**WORK REQUIRED**
Reply with one number: the count of lines in the data that hold the string "moves".

Excerpts from a dataset:
[Start of section]

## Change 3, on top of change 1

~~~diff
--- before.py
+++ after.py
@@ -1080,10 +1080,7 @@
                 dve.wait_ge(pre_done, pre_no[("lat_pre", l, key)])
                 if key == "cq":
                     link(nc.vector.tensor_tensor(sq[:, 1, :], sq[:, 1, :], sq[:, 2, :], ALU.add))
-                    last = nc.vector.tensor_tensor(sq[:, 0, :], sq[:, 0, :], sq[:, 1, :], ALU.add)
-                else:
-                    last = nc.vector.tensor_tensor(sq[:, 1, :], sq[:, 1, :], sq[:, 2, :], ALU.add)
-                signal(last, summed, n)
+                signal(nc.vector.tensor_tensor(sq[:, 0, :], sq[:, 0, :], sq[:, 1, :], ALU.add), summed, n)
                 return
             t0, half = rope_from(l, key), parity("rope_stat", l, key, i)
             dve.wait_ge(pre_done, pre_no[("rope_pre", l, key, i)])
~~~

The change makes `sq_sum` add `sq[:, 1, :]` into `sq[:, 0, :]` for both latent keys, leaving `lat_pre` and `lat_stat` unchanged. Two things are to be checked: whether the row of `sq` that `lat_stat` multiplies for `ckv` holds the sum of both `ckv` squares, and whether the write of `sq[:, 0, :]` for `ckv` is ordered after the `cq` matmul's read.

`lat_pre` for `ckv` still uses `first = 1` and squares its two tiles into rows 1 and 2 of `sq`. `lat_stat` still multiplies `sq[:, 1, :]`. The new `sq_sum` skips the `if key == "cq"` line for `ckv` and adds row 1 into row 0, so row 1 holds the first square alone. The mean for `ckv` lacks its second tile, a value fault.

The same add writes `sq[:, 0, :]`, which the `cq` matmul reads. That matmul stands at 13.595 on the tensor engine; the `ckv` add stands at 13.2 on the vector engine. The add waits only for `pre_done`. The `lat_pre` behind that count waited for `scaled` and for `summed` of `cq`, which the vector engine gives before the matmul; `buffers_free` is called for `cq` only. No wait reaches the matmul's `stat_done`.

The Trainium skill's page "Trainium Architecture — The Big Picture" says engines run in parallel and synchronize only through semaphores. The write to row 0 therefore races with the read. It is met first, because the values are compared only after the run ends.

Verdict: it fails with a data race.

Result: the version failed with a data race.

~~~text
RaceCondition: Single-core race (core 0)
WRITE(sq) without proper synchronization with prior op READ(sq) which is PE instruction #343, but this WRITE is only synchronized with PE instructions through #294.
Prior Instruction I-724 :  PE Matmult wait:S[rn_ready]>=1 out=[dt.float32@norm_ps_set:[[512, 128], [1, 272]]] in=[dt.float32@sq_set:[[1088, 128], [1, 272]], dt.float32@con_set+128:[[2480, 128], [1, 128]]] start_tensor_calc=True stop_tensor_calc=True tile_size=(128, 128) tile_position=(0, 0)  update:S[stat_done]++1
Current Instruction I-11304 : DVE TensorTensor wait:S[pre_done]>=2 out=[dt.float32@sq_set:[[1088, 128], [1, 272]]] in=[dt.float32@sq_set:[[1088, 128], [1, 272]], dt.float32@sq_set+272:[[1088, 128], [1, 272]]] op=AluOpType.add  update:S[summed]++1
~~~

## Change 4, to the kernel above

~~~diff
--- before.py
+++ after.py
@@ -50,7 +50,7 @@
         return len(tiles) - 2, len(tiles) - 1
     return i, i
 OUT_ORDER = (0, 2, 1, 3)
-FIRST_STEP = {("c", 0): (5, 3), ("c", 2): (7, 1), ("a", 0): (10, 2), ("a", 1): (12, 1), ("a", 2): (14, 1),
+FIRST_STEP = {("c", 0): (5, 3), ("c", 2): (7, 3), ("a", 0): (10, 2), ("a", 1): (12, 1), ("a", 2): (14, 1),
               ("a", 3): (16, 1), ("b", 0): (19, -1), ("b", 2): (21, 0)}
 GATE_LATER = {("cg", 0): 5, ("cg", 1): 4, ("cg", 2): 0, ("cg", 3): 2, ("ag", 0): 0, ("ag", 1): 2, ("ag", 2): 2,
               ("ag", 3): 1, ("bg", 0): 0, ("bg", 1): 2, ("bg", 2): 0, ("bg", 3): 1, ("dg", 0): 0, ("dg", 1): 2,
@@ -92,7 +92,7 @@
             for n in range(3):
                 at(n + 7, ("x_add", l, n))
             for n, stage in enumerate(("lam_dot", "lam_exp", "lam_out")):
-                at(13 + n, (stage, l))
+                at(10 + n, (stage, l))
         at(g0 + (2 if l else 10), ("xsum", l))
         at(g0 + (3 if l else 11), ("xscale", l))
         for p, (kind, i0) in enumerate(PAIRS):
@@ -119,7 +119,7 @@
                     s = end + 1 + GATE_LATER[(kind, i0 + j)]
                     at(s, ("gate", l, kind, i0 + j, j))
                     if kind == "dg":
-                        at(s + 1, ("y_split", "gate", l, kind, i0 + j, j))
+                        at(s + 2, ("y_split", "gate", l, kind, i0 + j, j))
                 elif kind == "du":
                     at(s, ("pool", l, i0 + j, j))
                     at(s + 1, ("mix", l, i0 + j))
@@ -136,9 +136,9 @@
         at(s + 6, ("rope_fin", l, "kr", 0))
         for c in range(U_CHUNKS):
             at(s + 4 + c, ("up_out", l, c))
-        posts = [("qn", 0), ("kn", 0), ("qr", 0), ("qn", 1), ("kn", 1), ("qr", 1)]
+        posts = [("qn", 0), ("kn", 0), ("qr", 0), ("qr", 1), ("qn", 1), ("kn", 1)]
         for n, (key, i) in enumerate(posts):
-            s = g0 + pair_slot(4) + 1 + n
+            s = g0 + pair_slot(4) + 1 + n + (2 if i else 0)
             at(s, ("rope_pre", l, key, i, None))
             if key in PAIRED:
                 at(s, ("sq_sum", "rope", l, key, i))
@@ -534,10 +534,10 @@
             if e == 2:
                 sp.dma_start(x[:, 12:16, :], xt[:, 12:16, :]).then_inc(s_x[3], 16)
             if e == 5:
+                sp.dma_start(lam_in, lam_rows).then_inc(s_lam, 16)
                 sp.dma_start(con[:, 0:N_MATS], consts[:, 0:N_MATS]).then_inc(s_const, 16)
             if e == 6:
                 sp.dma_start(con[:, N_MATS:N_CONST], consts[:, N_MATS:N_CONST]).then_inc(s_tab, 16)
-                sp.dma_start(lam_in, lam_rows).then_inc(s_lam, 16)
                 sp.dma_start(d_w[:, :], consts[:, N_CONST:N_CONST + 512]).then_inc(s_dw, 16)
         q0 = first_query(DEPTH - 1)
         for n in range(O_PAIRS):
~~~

[End of section]
[Start of section]

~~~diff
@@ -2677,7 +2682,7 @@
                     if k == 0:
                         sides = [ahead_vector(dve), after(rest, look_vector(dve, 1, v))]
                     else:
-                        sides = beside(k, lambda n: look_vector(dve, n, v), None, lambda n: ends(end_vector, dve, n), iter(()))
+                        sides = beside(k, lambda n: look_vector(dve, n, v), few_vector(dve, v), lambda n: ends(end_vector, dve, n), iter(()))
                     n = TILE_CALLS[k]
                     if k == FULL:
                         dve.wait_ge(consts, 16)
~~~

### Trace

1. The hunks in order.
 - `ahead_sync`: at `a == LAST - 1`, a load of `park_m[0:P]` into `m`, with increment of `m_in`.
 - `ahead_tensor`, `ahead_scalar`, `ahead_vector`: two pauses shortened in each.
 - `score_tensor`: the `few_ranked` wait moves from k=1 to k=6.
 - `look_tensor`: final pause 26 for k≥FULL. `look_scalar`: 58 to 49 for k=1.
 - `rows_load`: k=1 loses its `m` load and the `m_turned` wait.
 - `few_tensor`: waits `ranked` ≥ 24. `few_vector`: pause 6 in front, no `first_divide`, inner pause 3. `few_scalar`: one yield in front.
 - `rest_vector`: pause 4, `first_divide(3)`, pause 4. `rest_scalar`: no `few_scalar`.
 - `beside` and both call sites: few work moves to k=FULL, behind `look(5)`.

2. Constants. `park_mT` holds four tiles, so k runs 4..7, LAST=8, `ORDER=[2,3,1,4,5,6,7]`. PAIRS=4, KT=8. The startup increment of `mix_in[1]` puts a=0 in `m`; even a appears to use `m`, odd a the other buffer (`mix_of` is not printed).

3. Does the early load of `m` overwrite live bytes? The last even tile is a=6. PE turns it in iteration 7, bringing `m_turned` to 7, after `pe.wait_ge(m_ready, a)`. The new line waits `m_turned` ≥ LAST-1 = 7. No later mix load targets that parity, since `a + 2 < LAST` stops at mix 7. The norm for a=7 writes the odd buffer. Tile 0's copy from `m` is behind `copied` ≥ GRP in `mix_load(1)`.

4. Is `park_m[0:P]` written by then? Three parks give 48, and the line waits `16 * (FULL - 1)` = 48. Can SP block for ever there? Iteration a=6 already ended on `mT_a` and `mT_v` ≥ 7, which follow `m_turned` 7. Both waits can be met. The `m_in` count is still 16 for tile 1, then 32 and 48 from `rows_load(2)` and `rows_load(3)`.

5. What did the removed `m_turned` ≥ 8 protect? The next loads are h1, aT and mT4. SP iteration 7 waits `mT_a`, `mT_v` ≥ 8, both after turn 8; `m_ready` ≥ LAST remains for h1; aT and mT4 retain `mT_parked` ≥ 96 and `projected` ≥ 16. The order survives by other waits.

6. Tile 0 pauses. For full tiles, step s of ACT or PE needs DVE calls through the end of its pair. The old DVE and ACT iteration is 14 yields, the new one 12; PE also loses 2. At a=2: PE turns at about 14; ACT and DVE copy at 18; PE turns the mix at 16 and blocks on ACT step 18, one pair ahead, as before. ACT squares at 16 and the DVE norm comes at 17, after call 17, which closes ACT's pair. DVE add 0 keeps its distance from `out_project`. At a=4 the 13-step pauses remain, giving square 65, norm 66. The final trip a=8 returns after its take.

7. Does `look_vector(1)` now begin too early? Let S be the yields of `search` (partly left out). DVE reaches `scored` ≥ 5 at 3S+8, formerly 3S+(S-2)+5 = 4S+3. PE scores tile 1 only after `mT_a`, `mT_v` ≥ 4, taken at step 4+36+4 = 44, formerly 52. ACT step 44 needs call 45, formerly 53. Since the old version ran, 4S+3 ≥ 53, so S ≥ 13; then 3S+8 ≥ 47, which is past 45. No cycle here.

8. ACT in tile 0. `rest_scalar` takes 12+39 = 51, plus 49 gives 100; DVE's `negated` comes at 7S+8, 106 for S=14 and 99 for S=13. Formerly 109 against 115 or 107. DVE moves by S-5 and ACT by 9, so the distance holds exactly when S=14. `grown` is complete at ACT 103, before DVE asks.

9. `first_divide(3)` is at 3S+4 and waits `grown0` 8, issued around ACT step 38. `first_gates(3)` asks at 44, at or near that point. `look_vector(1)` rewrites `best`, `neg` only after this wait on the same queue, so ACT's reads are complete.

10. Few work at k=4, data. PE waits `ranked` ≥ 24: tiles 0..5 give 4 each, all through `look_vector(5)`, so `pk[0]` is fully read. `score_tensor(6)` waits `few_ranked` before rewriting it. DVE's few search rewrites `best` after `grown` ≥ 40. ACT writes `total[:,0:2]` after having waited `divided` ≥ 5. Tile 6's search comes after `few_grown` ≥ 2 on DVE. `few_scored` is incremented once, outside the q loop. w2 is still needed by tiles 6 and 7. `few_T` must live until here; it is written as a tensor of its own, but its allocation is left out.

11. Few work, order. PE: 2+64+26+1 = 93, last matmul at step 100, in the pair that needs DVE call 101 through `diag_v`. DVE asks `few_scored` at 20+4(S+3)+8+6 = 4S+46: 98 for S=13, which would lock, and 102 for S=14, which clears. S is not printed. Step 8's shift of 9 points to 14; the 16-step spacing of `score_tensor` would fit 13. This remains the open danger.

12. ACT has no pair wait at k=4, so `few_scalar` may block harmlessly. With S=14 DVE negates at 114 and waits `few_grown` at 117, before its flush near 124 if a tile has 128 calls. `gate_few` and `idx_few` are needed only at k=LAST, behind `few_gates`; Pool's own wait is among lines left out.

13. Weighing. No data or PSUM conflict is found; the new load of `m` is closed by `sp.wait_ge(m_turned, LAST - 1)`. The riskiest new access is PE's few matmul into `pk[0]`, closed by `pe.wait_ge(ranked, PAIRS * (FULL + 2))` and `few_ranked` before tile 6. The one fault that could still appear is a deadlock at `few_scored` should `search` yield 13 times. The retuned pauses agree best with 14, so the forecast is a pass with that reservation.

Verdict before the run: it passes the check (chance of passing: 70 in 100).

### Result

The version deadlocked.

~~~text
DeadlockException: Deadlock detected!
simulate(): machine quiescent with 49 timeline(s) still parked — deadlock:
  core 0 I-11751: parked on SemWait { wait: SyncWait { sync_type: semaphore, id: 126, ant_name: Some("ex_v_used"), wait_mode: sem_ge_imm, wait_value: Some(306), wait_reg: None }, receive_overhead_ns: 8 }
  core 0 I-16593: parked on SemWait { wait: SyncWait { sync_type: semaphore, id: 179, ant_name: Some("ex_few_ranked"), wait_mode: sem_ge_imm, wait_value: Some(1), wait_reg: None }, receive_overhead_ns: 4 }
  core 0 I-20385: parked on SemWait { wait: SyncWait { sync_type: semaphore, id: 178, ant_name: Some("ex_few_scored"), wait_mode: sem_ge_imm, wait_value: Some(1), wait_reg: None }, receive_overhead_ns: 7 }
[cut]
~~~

[End of section]

**YOUR RESPONSE**
3